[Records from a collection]
——————

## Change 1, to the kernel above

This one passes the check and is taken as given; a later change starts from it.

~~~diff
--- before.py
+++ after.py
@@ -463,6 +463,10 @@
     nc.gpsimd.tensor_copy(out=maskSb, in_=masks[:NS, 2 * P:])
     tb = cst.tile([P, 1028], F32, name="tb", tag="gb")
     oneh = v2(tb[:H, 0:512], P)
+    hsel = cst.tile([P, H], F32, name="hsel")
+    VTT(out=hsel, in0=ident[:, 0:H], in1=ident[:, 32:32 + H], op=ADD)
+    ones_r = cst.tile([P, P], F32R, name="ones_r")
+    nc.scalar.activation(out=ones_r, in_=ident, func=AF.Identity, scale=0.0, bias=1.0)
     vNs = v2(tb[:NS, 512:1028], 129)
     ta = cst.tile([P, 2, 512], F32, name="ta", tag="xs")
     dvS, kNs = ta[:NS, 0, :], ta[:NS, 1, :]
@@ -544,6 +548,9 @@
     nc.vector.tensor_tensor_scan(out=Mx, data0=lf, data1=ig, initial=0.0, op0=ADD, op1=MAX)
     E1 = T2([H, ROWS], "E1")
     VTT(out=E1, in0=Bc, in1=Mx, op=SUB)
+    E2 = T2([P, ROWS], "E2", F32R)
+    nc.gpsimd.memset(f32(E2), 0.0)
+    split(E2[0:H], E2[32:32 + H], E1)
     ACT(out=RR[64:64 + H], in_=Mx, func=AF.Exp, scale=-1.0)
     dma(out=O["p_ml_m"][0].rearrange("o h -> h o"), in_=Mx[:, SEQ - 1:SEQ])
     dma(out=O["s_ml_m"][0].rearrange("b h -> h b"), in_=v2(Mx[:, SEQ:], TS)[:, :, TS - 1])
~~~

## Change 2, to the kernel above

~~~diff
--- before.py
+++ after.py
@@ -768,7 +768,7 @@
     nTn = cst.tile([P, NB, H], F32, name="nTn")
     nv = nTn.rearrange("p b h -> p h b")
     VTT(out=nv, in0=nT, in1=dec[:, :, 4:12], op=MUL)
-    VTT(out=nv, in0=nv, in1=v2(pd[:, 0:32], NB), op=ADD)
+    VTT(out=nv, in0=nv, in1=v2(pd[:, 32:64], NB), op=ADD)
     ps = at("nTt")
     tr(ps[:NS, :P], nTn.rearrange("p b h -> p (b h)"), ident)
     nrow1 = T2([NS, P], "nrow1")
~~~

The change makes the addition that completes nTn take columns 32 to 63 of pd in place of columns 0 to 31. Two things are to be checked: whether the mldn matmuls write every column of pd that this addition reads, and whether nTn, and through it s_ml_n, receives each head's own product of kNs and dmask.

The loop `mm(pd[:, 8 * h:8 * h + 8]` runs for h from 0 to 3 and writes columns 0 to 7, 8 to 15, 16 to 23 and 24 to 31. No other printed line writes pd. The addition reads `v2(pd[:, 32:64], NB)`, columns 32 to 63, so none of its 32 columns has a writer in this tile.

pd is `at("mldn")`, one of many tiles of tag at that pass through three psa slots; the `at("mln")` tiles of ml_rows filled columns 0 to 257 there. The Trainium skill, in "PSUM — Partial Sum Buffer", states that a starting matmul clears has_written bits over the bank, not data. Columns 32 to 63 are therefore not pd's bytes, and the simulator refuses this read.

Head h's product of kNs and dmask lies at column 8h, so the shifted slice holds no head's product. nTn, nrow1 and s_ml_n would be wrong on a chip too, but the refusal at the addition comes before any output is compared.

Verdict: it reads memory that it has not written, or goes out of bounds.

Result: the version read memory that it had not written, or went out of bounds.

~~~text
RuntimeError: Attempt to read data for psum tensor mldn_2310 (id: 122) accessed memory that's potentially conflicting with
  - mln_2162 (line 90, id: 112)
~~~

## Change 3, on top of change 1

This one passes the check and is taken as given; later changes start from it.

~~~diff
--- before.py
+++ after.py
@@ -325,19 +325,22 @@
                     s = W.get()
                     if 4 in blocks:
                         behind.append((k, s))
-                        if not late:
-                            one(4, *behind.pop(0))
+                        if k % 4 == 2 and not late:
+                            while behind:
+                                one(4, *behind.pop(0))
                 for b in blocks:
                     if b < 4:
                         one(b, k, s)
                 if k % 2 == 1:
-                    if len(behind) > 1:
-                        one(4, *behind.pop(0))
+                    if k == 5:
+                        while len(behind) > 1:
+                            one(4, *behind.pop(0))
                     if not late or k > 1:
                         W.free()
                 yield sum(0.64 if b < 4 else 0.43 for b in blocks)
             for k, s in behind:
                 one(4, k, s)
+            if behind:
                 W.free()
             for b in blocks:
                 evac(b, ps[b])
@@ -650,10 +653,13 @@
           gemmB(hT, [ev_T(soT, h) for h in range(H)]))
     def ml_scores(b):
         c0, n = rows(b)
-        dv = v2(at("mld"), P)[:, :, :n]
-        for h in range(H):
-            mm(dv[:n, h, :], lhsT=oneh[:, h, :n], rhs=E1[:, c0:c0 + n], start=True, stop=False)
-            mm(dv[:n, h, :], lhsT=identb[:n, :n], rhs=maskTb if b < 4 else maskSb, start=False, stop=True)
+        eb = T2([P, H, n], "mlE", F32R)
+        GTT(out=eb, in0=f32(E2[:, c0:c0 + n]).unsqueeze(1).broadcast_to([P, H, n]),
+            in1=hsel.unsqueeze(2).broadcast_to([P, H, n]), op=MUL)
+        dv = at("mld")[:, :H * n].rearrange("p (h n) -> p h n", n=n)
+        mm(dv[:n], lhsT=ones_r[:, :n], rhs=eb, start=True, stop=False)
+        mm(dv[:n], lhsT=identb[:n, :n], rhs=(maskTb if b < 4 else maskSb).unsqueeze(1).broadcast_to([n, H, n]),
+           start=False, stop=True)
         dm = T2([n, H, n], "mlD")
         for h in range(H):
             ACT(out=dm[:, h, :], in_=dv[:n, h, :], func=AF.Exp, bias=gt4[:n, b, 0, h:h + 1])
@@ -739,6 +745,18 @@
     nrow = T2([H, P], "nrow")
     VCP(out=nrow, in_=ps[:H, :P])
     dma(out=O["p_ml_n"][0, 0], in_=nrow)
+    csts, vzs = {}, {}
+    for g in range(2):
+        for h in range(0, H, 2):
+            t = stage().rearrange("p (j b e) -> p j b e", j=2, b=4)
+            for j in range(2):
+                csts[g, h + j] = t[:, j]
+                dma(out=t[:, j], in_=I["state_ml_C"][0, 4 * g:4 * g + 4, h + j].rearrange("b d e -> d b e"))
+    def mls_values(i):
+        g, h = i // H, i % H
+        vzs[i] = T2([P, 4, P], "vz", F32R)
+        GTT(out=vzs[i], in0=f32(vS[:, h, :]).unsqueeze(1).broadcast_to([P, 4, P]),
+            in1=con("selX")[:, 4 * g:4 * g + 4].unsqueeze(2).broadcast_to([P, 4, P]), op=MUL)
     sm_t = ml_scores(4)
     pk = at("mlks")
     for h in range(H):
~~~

——————

▶ _Task item_: Working through the records above, copy each line in which "stop" is found.

▶ _Reply to the exercise_:
-            mm(dv[:n, h, :], lhsT=oneh[:, h, :n], rhs=E1[:, c0:c0 + n], start=True, stop=False)
-            mm(dv[:n, h, :], lhsT=identb[:n, :n], rhs=maskTb if b < 4 else maskSb, start=False, stop=True)
+        mm(dv[:n], lhsT=ones_r[:, :n], rhs=eb, start=True, stop=False)
+           start=False, stop=True)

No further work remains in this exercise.